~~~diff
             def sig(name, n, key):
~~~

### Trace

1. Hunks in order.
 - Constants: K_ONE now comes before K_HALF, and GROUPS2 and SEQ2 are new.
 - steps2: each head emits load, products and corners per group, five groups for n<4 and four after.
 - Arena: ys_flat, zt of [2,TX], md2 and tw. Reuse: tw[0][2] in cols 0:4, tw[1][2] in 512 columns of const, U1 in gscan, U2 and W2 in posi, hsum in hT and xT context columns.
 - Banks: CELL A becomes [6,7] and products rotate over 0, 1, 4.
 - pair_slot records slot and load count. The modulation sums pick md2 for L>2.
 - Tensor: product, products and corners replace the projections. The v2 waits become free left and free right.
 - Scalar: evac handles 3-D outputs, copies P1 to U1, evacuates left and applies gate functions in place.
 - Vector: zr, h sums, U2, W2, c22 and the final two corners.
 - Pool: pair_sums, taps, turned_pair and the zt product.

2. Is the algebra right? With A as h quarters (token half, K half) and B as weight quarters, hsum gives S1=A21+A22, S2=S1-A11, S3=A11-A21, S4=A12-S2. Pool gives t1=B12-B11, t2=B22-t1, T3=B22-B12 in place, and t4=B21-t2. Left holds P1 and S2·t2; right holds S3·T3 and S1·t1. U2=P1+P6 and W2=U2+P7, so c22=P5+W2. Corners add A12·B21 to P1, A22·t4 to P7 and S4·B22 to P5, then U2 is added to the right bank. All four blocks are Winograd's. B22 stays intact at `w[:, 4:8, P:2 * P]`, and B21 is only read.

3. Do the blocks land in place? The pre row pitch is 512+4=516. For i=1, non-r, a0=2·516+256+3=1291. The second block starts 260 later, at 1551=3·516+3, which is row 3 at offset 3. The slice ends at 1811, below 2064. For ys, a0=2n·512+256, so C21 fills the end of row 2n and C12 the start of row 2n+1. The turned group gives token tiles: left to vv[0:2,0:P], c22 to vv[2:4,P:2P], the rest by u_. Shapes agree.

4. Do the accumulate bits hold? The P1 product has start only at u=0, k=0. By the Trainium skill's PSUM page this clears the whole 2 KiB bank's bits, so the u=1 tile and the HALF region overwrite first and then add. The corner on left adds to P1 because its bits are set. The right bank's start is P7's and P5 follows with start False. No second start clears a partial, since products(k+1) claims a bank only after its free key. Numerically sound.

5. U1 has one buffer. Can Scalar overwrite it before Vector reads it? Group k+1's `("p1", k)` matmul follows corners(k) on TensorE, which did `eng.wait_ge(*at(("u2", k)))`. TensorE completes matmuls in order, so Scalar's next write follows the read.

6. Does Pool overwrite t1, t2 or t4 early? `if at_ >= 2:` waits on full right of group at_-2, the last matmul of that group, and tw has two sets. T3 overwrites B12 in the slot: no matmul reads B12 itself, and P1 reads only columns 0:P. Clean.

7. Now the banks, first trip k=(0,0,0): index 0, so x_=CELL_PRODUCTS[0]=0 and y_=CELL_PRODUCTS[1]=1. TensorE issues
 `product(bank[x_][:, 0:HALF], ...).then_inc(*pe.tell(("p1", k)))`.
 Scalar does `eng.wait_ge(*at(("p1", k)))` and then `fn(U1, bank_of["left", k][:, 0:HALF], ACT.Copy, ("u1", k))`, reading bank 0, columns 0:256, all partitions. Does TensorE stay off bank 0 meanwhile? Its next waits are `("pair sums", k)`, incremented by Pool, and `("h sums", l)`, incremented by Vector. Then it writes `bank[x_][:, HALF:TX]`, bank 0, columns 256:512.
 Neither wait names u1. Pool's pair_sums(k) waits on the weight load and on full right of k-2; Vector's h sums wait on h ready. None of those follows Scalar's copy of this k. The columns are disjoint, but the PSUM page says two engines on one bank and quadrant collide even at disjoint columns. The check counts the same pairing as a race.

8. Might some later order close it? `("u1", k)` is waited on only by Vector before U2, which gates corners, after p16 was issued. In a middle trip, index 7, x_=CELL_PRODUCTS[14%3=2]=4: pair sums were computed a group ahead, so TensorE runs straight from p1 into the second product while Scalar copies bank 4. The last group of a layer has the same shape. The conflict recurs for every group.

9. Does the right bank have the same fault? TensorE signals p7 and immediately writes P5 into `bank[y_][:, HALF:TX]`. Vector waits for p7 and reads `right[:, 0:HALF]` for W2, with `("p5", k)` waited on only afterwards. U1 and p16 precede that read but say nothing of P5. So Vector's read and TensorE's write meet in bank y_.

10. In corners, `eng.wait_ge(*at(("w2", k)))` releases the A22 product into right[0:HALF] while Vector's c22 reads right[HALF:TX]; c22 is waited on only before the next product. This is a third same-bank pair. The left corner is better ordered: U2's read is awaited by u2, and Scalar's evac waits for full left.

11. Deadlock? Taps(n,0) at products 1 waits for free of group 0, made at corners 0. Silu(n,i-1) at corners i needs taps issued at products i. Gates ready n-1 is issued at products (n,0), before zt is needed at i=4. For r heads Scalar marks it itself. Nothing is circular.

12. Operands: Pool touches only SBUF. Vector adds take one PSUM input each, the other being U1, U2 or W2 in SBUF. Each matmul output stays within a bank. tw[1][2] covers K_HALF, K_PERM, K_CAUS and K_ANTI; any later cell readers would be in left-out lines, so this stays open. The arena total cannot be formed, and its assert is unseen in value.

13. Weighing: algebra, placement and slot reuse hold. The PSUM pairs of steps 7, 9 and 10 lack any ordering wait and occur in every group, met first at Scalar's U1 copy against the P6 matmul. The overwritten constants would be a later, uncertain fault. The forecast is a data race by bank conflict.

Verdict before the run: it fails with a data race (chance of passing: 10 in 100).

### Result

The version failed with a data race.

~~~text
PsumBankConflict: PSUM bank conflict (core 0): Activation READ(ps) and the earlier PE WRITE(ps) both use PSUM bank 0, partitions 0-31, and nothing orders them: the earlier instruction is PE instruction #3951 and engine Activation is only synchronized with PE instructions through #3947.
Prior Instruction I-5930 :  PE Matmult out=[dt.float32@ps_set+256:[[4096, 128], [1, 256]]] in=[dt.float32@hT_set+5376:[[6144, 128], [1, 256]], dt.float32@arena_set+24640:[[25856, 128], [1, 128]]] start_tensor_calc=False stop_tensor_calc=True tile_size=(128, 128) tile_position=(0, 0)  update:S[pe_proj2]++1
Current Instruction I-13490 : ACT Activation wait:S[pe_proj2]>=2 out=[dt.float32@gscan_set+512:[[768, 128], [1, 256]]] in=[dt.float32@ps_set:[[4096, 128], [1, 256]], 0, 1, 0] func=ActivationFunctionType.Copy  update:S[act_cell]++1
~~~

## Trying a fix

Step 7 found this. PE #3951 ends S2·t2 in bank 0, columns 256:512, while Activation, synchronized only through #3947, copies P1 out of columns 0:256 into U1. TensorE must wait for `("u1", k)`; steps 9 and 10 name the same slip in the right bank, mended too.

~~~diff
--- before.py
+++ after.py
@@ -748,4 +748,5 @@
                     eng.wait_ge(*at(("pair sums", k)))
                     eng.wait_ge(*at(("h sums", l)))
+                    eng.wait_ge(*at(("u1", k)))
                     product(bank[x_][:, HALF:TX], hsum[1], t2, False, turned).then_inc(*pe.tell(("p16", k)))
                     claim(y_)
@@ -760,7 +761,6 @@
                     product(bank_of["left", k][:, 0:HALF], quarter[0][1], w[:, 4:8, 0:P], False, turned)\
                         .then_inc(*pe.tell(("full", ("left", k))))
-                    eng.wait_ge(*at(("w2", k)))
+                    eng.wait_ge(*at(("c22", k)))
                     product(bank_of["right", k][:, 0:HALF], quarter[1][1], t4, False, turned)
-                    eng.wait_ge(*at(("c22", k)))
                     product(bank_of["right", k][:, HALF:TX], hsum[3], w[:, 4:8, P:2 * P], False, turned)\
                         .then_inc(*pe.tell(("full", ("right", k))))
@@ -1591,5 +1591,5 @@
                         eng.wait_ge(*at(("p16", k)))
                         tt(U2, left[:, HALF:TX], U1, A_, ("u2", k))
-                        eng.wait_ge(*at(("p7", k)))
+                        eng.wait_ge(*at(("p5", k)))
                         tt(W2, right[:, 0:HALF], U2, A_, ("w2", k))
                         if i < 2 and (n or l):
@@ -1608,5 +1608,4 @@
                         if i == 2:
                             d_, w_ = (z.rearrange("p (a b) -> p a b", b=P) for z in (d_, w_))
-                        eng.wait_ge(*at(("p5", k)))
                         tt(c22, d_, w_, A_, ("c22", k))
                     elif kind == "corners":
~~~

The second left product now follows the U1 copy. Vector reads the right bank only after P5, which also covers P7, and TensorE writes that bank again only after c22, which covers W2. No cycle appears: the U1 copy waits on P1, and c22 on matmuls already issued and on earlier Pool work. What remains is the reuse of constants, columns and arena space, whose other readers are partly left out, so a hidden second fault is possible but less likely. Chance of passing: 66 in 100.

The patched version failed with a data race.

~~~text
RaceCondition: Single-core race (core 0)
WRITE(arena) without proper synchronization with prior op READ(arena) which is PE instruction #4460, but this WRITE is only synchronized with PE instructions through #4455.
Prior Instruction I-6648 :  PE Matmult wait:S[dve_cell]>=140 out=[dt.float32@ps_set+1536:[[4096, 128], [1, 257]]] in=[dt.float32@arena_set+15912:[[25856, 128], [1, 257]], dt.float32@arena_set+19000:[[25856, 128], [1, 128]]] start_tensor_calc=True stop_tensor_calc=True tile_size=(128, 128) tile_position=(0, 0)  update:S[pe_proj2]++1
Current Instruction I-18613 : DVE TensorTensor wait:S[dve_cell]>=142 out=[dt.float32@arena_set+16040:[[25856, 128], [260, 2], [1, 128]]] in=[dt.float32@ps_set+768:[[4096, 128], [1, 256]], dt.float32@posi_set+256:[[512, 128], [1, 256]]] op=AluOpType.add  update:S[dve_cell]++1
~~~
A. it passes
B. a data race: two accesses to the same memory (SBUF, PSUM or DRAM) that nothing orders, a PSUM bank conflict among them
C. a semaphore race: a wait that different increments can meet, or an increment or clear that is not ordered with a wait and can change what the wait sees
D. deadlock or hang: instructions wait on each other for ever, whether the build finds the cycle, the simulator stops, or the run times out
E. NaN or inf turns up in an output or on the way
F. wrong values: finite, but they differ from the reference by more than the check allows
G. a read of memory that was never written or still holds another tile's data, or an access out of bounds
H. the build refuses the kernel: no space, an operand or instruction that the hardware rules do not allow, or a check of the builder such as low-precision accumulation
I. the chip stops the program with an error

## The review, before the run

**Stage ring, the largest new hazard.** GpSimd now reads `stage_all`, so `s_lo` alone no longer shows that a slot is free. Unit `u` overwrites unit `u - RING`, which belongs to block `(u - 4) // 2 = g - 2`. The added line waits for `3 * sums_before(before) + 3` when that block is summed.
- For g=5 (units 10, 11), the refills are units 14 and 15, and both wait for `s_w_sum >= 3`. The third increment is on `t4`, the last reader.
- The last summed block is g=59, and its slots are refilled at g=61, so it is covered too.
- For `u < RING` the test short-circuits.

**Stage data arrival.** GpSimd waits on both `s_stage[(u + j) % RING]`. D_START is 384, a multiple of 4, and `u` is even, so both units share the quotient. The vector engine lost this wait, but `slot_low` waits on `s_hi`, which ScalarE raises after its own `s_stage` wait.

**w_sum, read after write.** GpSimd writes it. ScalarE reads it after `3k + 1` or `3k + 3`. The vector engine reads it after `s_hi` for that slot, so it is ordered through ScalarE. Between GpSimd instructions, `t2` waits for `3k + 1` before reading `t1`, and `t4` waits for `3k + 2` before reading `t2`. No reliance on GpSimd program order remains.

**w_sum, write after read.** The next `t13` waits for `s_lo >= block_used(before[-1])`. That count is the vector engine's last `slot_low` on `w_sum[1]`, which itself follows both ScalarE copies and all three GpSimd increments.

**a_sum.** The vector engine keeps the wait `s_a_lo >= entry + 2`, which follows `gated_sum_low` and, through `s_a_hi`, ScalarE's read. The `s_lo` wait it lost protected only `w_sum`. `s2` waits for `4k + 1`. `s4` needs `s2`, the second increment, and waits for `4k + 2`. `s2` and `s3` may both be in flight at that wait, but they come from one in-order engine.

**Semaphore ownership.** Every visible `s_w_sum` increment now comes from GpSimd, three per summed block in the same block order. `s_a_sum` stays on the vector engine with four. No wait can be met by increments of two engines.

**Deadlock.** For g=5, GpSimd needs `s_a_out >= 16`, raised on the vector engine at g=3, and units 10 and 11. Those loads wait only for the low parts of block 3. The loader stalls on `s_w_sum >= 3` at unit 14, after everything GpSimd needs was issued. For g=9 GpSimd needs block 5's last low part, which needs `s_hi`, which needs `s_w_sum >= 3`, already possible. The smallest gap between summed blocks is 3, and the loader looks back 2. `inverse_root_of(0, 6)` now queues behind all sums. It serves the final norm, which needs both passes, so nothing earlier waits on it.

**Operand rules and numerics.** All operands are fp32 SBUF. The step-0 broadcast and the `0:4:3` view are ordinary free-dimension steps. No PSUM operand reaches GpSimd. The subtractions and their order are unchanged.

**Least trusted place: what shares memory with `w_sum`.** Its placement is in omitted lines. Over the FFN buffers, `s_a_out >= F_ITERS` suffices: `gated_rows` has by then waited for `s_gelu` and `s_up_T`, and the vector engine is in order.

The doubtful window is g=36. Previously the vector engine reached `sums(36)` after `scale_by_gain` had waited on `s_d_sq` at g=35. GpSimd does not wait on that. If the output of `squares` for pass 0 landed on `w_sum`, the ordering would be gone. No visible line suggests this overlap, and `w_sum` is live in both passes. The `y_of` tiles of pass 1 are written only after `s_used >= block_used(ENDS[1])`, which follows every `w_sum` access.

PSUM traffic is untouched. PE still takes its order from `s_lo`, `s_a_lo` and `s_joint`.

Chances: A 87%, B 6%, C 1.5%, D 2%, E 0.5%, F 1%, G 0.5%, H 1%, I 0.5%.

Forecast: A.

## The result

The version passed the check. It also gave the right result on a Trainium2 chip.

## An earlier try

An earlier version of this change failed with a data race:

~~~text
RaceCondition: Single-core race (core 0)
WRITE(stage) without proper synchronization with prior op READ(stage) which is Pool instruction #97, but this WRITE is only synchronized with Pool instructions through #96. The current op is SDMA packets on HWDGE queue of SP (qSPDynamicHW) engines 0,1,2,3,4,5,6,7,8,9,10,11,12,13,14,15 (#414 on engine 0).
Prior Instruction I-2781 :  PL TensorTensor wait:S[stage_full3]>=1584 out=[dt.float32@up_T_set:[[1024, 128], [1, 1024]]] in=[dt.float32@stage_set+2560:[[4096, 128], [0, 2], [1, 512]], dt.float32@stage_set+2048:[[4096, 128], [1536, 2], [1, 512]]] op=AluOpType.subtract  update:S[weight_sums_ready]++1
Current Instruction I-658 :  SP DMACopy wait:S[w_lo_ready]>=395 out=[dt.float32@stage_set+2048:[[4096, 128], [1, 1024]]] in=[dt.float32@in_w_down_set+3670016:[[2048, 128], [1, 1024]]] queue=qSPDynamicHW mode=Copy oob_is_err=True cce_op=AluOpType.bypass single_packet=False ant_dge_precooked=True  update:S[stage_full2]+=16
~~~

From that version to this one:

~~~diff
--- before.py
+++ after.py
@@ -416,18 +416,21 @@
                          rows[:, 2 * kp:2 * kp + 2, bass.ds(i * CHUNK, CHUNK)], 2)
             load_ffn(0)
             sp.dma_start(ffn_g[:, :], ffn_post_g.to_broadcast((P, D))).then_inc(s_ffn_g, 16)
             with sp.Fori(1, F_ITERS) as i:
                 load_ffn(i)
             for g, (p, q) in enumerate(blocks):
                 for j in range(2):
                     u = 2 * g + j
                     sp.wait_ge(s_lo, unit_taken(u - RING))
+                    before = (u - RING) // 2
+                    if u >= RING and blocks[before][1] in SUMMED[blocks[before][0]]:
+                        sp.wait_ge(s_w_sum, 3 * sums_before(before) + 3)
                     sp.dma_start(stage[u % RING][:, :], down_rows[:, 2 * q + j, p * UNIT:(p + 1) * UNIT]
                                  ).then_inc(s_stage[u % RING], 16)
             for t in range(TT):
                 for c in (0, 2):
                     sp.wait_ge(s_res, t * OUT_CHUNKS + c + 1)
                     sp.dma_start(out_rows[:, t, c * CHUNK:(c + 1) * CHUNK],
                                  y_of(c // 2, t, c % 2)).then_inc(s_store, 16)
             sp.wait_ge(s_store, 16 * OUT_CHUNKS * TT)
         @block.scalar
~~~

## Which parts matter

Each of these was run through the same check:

───

▶ **WORK REQUIRED**
Copy out, exactly and alone, the lines of the entries above between the ones holding "Verdict before the" and "PsumBankConflict: PSUM bank", inclusive.

▶ **SOLUTION BELOW**
Verdict before the run: it fails with a data race (chance of passing: 10 in 100).

### Result

The version failed with a data race.

~~~text
PsumBankConflict: PSUM bank conflict (core 0): Activation READ(ps) and the earlier PE WRITE(ps) both use PSUM bank 0, partitions 0-31, and nothing orders them: the earlier instruction is PE instruction #3951 and engine Activation is only synchronized with PE instructions through #3947.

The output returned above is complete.